▶ Assignment: How many of the lines below include the word "noise"? Only the number should be given.

------------------------------------

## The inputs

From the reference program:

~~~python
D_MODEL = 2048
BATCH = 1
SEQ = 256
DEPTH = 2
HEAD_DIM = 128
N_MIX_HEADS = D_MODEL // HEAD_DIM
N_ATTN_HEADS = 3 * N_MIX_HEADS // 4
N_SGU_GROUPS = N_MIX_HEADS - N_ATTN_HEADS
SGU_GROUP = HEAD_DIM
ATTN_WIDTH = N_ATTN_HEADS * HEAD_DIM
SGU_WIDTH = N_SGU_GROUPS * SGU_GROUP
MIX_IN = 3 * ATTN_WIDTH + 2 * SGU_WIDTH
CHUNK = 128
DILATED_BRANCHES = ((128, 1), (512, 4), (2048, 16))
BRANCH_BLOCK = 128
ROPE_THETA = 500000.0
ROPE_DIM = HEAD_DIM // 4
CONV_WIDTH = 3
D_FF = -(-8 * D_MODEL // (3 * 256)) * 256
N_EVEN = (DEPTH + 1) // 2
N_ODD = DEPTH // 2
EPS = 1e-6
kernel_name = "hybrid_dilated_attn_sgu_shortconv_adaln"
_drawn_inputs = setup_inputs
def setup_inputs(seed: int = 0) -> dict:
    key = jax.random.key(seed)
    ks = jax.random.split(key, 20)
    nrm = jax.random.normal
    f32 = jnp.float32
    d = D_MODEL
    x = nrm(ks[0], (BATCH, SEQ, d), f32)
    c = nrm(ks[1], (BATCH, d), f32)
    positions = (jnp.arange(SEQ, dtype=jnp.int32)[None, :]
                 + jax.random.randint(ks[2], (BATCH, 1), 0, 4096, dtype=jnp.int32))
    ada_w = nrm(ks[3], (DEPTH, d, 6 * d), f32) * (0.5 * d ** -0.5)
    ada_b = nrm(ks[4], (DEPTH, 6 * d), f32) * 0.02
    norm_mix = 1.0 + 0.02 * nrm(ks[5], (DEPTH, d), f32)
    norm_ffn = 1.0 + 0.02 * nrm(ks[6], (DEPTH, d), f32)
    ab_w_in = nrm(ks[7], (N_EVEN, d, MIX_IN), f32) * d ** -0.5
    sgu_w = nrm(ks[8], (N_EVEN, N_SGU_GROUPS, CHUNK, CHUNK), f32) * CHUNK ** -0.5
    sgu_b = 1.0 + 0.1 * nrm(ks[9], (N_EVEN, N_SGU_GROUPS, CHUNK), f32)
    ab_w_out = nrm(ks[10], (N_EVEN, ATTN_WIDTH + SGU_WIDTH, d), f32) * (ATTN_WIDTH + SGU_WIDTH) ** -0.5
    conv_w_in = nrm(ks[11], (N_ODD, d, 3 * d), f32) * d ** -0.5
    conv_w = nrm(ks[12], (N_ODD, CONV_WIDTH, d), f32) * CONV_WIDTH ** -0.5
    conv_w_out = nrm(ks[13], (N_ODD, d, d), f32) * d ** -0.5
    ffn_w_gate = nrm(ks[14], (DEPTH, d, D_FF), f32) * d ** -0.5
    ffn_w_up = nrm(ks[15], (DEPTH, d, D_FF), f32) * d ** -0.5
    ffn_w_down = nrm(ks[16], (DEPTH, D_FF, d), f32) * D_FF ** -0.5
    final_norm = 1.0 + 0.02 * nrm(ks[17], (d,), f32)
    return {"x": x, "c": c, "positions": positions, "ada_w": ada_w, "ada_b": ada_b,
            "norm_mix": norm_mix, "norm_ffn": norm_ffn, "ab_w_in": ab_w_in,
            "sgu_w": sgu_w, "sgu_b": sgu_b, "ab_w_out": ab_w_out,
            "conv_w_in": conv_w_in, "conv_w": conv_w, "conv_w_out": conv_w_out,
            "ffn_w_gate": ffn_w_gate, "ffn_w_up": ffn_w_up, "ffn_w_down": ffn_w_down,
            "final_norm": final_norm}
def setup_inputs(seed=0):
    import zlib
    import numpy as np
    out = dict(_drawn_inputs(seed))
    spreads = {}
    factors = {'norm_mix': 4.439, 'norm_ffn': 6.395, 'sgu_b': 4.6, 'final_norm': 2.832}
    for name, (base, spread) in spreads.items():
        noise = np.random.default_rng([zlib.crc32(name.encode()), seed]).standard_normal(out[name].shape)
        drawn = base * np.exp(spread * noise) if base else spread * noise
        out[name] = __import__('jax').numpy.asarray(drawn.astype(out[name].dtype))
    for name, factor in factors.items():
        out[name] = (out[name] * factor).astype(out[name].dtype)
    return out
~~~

------------------------------------

▶ Response to this exercise: 2